> [YOUR TASK] Pull out every line in the data that has the string "with" in it.

> [INFORMATION GIVEN]
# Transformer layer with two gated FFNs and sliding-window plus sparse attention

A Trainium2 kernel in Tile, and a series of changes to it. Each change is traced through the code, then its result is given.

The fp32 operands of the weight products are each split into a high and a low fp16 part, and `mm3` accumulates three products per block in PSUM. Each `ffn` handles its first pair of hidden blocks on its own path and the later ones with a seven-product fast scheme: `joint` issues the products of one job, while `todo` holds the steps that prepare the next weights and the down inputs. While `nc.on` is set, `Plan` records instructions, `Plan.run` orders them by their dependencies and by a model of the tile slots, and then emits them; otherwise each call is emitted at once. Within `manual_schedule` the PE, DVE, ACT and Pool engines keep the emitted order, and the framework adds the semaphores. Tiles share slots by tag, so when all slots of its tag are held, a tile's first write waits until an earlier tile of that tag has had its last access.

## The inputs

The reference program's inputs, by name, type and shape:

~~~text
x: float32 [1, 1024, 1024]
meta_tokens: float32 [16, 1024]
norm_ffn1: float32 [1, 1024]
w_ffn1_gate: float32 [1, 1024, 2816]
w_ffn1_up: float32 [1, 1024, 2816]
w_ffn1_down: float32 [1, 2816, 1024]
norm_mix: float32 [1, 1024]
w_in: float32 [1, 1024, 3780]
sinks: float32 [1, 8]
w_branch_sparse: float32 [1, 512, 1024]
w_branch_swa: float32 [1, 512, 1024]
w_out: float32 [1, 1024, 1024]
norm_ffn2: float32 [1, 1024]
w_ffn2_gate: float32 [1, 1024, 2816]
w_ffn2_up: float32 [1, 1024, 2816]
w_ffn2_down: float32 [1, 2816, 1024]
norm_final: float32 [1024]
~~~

> [RESPONSE TO THE EXERCISE]
# Transformer layer with two gated FFNs and sliding-window plus sparse attention
The fp32 operands of the weight products are each split into a high and a low fp16 part, and `mm3` accumulates three products per block in PSUM. Each `ffn` handles its first pair of hidden blocks on its own path and the later ones with a seven-product fast scheme: `joint` issues the products of one job, while `todo` holds the steps that prepare the next weights and the down inputs. While `nc.on` is set, `Plan` records instructions, `Plan.run` orders them by their dependencies and by a model of the tile slots, and then emits them; otherwise each call is emitted at once. Within `manual_schedule` the PE, DVE, ACT and Pool engines keep the emitted order, and the framework adds the semaphores. Tiles share slots by tag, so when all slots of its tag are held, a tile's first write waits until an earlier tile of that tag has had its last access.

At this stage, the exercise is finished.